== Segment start ==

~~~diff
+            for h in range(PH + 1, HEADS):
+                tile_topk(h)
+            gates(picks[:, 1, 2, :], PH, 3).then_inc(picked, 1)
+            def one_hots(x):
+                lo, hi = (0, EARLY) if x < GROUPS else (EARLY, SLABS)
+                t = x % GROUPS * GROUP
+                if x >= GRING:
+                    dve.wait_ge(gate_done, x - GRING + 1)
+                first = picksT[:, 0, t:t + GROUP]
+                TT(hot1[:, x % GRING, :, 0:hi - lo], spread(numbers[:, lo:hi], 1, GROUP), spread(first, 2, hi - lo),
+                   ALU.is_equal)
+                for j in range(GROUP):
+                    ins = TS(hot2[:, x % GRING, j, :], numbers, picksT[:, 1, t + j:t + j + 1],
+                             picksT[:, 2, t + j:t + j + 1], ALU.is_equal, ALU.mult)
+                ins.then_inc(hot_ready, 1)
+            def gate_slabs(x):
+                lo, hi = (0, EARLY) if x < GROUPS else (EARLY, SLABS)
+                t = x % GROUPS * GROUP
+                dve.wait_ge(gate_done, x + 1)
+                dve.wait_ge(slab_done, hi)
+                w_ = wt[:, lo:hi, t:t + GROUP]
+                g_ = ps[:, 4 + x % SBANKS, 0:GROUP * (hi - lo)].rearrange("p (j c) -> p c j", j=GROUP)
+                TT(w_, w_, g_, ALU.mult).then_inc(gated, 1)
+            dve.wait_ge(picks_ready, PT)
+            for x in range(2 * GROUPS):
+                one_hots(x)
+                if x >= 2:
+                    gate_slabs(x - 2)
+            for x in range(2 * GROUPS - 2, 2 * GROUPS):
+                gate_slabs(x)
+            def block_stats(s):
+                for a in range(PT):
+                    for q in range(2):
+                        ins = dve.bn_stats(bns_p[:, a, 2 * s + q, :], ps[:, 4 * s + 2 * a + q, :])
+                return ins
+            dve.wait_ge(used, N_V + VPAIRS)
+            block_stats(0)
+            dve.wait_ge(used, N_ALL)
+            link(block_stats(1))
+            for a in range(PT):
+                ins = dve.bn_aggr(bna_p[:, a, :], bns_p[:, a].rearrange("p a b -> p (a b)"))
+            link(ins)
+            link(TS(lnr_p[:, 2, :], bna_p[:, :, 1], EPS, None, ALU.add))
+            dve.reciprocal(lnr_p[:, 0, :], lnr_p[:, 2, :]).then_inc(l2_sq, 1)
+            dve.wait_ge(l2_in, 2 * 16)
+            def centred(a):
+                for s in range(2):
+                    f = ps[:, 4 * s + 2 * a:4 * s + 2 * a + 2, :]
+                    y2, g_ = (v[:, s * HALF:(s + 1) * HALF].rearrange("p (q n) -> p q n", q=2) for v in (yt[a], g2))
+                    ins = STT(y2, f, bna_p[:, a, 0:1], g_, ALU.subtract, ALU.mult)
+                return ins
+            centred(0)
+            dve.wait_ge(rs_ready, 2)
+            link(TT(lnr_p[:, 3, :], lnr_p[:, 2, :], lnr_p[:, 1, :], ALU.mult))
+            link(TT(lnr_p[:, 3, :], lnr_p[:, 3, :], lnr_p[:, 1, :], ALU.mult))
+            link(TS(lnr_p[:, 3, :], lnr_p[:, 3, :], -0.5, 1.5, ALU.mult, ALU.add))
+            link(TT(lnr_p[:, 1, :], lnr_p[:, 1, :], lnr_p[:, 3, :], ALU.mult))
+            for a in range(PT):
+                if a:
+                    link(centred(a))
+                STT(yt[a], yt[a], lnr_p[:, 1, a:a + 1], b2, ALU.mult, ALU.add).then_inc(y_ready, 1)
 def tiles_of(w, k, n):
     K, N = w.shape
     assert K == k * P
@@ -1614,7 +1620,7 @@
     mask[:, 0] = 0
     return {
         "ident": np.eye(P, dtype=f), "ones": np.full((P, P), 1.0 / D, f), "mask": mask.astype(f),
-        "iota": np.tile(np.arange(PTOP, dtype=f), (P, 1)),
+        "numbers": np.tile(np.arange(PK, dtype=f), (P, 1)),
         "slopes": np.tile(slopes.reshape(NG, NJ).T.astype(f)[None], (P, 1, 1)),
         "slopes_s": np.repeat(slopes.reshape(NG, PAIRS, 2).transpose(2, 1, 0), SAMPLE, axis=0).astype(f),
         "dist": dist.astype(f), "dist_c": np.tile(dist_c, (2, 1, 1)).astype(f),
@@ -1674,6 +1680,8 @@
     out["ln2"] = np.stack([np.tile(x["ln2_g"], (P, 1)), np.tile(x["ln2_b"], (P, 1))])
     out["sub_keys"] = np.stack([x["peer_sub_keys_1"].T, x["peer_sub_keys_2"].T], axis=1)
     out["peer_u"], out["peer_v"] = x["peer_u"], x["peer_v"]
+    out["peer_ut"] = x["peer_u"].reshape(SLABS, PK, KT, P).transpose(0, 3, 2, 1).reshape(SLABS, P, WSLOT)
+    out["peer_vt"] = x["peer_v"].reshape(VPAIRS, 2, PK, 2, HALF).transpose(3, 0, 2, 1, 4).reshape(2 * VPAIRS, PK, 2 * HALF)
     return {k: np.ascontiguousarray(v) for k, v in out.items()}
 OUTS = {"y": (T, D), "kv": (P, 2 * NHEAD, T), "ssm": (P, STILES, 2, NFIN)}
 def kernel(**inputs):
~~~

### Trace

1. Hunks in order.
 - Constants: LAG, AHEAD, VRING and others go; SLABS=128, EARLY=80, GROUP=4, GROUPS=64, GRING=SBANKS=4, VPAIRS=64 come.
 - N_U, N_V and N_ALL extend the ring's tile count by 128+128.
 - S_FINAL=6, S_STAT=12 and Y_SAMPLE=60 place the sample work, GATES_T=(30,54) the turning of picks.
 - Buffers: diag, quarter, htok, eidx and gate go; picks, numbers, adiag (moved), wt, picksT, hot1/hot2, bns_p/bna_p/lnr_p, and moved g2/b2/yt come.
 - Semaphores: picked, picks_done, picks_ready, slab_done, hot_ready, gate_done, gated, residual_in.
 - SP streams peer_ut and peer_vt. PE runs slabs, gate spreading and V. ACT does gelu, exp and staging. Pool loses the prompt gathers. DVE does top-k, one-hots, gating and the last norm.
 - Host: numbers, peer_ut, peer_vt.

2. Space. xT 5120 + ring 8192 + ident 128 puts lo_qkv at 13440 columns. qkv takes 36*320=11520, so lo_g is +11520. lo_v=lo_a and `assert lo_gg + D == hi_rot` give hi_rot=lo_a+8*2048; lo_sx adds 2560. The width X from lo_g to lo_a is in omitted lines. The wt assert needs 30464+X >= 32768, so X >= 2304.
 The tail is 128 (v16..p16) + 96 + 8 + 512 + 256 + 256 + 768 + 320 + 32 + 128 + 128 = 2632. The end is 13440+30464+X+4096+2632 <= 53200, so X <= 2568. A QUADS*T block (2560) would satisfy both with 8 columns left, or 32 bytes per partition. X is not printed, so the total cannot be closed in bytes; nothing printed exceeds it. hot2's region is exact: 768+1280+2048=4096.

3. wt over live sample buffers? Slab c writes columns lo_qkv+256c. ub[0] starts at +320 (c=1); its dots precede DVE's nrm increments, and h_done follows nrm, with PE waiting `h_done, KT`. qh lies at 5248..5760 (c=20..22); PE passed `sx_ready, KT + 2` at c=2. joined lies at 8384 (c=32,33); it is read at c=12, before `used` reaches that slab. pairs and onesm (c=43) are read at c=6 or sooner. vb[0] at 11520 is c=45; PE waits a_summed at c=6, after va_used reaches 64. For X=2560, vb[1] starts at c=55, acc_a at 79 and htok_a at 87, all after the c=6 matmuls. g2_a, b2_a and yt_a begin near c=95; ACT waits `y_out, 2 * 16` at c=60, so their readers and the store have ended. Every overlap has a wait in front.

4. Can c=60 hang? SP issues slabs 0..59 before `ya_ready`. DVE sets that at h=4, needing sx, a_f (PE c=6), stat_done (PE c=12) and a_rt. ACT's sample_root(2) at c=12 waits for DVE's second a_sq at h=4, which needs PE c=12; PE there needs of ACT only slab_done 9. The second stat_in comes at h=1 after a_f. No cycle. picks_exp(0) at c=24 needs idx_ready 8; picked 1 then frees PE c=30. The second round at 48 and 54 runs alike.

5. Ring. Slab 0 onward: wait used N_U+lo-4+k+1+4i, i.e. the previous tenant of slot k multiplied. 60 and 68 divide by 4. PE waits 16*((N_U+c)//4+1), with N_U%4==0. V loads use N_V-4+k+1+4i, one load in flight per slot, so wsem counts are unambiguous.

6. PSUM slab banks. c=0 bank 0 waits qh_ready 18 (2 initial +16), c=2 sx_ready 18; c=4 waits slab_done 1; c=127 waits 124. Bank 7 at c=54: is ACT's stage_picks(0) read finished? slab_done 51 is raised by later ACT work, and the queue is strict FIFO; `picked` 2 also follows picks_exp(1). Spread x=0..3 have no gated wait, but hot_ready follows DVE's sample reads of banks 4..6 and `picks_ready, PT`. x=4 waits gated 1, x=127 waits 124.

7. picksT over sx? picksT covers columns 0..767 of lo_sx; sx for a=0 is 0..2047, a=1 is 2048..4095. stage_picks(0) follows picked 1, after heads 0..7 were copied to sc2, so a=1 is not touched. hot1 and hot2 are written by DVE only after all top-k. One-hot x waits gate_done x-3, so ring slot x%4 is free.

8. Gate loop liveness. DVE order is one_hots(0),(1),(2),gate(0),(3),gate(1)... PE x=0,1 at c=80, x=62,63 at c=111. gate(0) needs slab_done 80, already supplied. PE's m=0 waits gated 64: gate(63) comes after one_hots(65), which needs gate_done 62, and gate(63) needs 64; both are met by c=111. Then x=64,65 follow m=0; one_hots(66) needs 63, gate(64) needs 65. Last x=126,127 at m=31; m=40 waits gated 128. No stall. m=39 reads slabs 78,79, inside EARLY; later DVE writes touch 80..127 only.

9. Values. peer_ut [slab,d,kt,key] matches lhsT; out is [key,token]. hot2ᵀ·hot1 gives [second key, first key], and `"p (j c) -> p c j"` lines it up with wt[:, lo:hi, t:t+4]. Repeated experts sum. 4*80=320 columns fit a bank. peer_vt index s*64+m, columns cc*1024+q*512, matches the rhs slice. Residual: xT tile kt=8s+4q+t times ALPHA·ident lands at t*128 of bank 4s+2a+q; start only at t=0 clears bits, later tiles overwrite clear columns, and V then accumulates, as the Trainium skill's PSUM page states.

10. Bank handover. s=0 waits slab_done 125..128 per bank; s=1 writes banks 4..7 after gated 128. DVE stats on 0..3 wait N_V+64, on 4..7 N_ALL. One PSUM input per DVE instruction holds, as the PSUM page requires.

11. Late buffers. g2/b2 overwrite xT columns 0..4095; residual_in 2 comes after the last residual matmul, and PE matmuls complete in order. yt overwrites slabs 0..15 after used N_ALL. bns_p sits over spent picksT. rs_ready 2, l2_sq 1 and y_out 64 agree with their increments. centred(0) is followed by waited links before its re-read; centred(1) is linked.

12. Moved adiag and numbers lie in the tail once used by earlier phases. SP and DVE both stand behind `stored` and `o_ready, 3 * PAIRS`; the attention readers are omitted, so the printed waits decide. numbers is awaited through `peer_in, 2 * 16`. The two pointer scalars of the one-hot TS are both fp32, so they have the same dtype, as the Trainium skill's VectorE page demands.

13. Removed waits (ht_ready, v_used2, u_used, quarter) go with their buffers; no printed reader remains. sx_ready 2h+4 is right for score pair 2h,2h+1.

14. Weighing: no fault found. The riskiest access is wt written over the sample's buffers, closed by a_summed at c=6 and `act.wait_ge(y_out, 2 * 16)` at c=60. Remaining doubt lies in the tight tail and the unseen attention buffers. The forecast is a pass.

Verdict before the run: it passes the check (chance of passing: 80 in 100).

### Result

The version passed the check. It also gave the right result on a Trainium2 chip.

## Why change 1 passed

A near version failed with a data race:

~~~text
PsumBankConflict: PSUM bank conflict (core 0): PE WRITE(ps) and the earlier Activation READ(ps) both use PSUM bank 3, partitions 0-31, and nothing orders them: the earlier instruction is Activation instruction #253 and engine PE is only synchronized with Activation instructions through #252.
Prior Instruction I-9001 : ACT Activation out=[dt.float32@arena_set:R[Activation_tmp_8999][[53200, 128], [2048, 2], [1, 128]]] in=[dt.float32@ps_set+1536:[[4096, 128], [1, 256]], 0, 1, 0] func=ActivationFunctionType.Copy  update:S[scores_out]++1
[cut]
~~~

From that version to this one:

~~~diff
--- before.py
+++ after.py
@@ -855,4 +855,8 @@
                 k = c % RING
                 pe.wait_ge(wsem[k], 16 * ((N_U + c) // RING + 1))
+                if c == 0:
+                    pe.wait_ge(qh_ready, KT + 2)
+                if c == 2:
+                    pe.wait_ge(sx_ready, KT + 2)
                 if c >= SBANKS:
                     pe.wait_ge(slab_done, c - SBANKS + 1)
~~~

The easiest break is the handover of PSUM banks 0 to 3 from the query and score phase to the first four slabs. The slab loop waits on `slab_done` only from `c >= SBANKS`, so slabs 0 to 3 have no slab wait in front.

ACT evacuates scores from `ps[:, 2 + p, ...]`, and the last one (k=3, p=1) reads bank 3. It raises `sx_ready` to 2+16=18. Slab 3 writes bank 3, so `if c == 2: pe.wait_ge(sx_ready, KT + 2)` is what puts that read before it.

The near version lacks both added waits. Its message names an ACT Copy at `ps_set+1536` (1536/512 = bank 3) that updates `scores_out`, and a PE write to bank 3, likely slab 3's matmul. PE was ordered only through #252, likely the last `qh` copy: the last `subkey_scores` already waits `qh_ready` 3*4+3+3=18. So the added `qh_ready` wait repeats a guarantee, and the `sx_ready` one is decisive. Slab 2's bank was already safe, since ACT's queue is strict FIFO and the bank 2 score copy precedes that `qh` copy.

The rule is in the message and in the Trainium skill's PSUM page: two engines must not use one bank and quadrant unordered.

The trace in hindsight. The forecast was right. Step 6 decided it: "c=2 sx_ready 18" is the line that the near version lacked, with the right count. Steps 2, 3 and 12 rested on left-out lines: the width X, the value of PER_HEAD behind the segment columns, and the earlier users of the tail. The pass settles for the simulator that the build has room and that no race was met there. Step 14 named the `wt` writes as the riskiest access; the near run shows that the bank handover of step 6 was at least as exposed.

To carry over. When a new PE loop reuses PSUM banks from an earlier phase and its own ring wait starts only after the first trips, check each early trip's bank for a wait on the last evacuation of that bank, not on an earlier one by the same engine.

== Segment end ==

=== Problem description ===
Could you restate word for word the lines above, from the one that contains "1. Hunks in order." through the one that contains "2. Space. xT", and no others?

=== Answer area ===
1. Hunks in order.
 - Constants: LAG, AHEAD, VRING and others go; SLABS=128, EARLY=80, GROUP=4, GROUPS=64, GRING=SBANKS=4, VPAIRS=64 come.
 - N_U, N_V and N_ALL extend the ring's tile count by 128+128.
 - S_FINAL=6, S_STAT=12 and Y_SAMPLE=60 place the sample work, GATES_T=(30,54) the turning of picks.
 - Buffers: diag, quarter, htok, eidx and gate go; picks, numbers, adiag (moved), wt, picksT, hot1/hot2, bns_p/bna_p/lnr_p, and moved g2/b2/yt come.
 - Semaphores: picked, picks_done, picks_ready, slab_done, hot_ready, gate_done, gated, residual_in.
 - SP streams peer_ut and peer_vt. PE runs slabs, gate spreading and V. ACT does gelu, exp and staging. Pool loses the prompt gathers. DVE does top-k, one-hots, gating and the last norm.
 - Host: numbers, peer_ut, peer_vt.

2. Space. xT 5120 + ring 8192 + ident 128 puts lo_qkv at 13440 columns. qkv takes 36*320=11520, so lo_g is +11520. lo_v=lo_a and `assert lo_gg + D == hi_rot` give hi_rot=lo_a+8*2048; lo_sx adds 2560. The width X from lo_g to lo_a is in omitted lines. The wt assert needs 30464+X >= 32768, so X >= 2304.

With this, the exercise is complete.